=== GIVEN RECORDS ===
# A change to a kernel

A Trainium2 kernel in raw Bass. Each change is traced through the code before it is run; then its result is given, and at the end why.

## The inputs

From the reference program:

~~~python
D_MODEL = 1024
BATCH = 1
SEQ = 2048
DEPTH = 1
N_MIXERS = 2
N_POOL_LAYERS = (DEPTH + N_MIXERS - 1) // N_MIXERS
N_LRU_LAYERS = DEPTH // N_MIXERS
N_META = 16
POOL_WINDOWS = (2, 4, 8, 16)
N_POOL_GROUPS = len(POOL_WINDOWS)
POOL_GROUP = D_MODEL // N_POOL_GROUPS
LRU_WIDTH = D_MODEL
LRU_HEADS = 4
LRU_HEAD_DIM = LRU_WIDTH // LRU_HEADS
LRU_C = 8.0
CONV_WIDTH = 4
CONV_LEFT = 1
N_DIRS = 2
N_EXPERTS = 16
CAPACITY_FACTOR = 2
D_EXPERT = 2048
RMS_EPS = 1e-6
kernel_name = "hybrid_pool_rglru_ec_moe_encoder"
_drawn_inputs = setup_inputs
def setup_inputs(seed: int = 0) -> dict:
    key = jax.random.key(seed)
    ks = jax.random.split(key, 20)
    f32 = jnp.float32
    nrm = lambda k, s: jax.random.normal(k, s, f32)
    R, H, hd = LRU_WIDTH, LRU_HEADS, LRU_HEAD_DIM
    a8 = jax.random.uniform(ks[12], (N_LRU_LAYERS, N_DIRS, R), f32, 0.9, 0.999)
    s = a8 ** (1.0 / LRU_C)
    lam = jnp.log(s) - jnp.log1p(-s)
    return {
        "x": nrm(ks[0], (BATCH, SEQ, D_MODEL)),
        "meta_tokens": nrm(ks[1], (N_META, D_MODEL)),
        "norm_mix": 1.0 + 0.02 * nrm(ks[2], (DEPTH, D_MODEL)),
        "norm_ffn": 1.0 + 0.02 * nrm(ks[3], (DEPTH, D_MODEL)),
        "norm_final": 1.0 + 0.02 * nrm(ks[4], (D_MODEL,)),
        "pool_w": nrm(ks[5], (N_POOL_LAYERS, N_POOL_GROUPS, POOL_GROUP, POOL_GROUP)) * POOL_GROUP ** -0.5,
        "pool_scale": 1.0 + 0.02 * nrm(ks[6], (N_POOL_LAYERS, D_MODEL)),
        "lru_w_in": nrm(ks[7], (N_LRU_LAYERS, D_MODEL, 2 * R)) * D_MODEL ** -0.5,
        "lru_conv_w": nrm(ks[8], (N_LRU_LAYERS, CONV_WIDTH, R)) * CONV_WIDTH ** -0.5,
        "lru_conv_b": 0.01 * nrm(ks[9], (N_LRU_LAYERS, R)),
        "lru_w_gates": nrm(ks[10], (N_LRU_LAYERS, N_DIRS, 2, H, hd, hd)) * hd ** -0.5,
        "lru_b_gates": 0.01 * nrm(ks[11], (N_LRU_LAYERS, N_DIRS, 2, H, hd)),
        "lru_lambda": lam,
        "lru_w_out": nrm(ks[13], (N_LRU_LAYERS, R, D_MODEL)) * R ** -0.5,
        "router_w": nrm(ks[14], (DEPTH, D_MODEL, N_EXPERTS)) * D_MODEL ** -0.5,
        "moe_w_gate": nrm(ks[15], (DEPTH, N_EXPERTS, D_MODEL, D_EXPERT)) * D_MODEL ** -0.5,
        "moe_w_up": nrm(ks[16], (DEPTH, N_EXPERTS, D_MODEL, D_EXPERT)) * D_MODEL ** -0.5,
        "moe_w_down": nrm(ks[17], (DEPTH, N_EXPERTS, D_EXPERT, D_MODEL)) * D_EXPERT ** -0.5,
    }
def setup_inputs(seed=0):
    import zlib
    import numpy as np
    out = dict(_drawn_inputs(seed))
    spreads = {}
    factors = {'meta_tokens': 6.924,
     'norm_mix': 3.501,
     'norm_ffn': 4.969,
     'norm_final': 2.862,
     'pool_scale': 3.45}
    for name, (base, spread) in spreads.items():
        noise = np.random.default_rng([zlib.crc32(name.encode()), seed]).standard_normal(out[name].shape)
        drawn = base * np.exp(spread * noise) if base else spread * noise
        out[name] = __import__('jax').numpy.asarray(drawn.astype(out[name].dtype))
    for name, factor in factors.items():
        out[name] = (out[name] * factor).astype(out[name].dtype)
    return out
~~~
==
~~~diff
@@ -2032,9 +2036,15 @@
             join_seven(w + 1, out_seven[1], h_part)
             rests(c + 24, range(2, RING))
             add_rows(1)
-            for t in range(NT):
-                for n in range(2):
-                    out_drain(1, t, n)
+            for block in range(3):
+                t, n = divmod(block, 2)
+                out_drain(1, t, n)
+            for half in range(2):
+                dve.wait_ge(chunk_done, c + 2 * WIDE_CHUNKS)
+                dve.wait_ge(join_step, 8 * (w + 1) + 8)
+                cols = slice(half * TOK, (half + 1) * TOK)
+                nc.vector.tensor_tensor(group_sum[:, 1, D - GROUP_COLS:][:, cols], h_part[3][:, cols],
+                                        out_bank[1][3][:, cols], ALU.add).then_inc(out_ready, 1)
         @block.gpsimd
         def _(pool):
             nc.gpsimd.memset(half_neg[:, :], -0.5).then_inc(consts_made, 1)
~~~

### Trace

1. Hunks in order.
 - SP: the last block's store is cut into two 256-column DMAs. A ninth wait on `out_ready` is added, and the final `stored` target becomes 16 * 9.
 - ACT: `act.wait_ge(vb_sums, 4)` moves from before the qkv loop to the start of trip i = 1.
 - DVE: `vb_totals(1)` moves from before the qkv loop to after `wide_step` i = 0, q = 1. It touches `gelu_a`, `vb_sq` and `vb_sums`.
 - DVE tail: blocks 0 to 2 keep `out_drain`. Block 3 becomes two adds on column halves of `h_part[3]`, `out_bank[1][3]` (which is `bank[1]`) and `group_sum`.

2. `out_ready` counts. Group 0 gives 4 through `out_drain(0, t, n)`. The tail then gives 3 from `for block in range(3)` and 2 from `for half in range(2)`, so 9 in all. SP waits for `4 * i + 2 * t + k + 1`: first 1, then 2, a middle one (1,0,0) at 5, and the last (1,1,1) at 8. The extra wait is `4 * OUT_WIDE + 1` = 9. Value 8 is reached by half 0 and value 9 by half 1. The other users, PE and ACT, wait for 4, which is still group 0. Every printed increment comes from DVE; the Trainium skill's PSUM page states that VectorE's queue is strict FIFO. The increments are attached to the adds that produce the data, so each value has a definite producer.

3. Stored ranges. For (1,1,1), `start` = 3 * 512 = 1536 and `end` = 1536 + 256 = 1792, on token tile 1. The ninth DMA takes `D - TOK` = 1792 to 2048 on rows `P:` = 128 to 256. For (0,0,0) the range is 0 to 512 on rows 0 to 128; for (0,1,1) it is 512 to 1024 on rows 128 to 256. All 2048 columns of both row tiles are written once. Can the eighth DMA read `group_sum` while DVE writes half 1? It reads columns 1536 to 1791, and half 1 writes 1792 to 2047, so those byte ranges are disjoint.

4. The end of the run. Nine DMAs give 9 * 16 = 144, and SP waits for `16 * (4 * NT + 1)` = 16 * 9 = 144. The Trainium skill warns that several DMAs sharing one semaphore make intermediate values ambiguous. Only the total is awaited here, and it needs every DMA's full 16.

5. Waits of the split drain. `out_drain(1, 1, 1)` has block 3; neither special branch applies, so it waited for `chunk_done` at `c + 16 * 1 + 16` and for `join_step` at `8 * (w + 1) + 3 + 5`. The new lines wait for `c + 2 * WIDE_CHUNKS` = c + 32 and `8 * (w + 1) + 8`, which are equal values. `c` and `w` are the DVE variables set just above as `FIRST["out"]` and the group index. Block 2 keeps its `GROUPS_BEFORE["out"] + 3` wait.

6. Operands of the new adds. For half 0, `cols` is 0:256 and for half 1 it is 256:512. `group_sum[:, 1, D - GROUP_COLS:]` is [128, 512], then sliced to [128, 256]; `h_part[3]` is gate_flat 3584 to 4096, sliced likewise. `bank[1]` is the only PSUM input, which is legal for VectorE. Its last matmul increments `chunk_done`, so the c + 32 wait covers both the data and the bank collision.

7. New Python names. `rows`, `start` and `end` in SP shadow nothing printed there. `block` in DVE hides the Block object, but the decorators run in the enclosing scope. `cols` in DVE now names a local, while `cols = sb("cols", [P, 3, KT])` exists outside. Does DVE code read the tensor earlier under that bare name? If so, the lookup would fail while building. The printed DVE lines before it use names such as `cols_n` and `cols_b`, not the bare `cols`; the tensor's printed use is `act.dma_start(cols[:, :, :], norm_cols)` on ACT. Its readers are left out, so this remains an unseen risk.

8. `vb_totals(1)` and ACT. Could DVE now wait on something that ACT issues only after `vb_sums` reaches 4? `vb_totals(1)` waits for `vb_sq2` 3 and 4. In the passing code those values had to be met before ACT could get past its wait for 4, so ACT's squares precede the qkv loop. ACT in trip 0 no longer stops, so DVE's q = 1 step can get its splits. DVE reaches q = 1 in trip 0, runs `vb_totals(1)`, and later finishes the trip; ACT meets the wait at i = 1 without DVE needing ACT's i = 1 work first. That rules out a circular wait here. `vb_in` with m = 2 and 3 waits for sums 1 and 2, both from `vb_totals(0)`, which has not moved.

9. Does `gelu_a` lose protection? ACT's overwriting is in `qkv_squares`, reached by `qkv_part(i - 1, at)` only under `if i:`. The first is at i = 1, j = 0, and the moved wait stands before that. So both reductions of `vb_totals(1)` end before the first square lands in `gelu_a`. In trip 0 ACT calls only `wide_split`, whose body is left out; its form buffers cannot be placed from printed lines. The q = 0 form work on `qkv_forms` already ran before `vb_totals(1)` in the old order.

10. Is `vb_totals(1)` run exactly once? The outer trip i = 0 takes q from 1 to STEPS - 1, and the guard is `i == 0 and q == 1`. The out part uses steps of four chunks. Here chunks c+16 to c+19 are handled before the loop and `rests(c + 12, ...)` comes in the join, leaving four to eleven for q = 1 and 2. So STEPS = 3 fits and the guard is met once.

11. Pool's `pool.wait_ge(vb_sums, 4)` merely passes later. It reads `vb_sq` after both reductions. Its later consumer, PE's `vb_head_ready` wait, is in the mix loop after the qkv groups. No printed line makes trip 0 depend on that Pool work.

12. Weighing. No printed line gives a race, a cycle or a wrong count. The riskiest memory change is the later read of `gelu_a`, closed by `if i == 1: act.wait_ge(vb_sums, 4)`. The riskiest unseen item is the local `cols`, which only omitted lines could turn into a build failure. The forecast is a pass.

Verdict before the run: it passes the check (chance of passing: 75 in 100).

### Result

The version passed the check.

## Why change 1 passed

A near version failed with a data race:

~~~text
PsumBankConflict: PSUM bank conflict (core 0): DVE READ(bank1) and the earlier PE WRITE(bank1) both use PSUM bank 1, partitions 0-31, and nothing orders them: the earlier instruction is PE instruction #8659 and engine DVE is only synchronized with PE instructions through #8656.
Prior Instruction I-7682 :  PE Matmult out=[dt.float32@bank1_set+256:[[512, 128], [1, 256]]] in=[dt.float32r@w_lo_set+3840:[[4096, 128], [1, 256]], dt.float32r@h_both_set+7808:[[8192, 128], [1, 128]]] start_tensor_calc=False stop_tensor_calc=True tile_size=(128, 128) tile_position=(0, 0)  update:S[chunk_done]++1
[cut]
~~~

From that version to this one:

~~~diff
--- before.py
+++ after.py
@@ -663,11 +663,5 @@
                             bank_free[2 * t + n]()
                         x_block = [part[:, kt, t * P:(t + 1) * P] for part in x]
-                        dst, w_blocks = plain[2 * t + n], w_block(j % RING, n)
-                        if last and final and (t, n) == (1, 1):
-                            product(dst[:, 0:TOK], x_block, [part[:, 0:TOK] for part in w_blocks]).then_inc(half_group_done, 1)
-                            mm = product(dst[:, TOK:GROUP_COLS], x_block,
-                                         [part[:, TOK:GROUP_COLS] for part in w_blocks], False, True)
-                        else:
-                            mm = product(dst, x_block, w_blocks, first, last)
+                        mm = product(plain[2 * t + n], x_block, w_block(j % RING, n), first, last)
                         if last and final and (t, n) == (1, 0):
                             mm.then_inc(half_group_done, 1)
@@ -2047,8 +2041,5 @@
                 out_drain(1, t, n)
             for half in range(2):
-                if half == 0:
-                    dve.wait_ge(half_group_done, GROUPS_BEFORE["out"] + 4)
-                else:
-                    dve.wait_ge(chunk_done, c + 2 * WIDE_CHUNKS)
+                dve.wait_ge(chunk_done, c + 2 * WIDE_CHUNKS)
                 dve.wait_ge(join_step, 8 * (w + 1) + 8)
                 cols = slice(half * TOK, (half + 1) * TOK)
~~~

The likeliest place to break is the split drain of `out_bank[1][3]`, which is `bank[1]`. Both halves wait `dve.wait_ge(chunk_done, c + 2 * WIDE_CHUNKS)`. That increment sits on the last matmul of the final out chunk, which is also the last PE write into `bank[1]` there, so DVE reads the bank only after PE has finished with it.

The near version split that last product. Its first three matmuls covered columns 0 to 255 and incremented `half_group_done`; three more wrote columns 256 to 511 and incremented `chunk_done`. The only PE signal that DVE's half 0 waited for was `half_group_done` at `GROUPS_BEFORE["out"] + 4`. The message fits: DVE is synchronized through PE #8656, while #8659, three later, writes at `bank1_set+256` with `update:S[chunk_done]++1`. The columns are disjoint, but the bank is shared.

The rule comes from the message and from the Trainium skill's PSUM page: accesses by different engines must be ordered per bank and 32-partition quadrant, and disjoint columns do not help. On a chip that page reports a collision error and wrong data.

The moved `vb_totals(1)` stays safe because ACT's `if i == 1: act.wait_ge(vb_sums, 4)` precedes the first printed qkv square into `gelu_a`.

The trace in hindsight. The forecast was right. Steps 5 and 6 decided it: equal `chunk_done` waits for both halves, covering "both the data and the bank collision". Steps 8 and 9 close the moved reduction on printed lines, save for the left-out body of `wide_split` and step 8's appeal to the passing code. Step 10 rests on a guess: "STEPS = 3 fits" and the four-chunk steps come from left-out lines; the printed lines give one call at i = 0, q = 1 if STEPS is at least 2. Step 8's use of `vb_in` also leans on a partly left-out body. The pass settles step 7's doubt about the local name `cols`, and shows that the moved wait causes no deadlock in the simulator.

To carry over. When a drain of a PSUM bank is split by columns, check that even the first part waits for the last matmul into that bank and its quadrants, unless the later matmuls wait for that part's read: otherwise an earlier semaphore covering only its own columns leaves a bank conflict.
--
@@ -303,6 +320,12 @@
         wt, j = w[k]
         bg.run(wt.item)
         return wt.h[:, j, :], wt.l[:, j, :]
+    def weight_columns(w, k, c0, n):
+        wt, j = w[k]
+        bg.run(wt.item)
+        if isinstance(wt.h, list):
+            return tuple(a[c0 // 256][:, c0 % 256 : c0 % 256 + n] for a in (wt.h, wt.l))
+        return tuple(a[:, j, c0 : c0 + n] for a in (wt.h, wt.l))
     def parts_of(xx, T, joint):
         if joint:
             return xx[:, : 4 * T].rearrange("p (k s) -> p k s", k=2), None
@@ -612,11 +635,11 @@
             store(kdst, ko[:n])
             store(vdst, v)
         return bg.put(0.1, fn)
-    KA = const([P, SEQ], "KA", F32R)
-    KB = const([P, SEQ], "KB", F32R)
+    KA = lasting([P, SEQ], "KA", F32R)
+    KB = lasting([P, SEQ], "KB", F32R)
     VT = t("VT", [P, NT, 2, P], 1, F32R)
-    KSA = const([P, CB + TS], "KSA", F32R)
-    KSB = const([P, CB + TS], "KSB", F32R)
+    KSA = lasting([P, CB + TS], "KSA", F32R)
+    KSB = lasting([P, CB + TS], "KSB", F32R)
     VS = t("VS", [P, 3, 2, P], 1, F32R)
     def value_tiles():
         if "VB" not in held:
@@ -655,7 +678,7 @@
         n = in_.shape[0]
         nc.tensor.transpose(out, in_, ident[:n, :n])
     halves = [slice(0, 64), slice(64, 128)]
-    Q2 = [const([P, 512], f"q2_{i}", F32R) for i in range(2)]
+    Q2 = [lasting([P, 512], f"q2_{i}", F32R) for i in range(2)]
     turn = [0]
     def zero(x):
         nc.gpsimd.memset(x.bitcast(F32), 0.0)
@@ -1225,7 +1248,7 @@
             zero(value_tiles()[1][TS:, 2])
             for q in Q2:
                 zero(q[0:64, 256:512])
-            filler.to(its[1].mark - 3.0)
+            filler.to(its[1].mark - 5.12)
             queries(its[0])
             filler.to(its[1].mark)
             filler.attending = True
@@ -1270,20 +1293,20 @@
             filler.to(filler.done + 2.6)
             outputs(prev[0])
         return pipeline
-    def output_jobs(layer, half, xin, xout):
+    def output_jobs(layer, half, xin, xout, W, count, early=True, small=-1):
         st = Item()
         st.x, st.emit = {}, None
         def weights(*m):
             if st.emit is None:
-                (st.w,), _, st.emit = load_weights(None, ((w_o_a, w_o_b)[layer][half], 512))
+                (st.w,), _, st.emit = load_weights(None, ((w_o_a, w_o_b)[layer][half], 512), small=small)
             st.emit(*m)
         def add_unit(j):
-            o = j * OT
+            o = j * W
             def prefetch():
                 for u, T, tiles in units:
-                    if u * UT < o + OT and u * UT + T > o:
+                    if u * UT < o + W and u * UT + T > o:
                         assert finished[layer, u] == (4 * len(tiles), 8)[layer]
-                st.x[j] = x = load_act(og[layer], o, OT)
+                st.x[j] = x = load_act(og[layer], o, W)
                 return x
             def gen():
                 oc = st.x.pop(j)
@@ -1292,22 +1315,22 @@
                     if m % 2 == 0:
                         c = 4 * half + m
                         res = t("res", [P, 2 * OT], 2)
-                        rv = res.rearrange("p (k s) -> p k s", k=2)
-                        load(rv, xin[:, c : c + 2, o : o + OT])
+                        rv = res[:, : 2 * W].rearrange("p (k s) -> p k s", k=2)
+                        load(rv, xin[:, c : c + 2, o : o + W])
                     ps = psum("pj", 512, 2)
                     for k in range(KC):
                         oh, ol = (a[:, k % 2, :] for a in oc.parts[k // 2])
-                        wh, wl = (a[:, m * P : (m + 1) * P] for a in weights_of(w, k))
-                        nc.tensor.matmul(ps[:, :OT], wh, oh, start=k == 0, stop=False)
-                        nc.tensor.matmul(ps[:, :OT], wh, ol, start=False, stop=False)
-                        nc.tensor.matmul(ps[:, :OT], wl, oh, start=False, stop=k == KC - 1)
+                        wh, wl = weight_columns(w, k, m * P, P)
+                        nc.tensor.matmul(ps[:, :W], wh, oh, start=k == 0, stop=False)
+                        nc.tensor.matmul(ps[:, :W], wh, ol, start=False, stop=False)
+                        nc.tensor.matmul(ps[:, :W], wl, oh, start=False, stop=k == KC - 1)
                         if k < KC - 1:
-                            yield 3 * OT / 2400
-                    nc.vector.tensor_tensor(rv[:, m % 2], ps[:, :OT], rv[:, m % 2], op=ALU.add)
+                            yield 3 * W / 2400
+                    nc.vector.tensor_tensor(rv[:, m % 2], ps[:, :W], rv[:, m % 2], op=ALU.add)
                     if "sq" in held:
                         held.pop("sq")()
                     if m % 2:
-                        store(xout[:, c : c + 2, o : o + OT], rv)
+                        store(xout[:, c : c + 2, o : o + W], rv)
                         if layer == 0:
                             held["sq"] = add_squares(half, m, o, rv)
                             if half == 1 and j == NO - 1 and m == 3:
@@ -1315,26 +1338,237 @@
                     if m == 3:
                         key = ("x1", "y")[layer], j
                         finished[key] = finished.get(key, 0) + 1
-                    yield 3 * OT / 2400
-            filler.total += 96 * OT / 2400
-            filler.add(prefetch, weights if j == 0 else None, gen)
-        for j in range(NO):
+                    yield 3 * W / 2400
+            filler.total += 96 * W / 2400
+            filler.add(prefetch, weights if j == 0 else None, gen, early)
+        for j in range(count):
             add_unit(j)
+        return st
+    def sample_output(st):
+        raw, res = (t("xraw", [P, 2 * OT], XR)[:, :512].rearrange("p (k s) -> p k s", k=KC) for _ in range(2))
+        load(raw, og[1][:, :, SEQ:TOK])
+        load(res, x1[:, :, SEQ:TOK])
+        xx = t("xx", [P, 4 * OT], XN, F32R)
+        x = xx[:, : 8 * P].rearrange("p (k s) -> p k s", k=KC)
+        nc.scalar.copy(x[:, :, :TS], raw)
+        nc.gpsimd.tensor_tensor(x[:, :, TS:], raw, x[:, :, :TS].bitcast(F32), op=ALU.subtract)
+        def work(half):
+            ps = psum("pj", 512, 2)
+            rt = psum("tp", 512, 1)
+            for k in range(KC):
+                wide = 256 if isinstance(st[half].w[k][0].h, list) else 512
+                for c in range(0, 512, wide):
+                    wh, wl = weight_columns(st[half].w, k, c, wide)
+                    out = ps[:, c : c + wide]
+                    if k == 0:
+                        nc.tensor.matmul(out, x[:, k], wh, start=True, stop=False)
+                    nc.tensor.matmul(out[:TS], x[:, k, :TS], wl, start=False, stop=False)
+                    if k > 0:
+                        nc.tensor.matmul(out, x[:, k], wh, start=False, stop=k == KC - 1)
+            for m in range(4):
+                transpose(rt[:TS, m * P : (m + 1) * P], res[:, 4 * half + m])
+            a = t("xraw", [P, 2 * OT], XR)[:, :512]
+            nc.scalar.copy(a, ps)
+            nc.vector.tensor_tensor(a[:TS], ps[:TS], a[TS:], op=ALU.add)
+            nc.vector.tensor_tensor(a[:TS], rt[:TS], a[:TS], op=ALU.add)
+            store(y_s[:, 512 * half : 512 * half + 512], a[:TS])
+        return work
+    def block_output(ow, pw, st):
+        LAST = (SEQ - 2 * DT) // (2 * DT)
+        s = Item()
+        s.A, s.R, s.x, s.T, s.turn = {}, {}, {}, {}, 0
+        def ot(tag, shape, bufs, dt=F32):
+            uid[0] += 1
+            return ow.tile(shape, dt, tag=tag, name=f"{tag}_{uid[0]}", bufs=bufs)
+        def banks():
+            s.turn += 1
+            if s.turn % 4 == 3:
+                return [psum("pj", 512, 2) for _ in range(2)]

=== ASSIGNMENT ===
What are the lines of the data above that include the string "DMAs"? Copy them.

=== RESPONSE TO THE TASK ===
 - SP: the last block's store is cut into two 256-column DMAs. A ninth wait on `out_ready` is added, and the final `stored` target becomes 16 * 9.
4. The end of the run. Nine DMAs give 9 * 16 = 144, and SP waits for `16 * (4 * NT + 1)` = 16 * 9 = 144. The Trainium skill warns that several DMAs sharing one semaphore make intermediate values ambiguous. Only the total is awaited here, and it needs every DMA's full 16.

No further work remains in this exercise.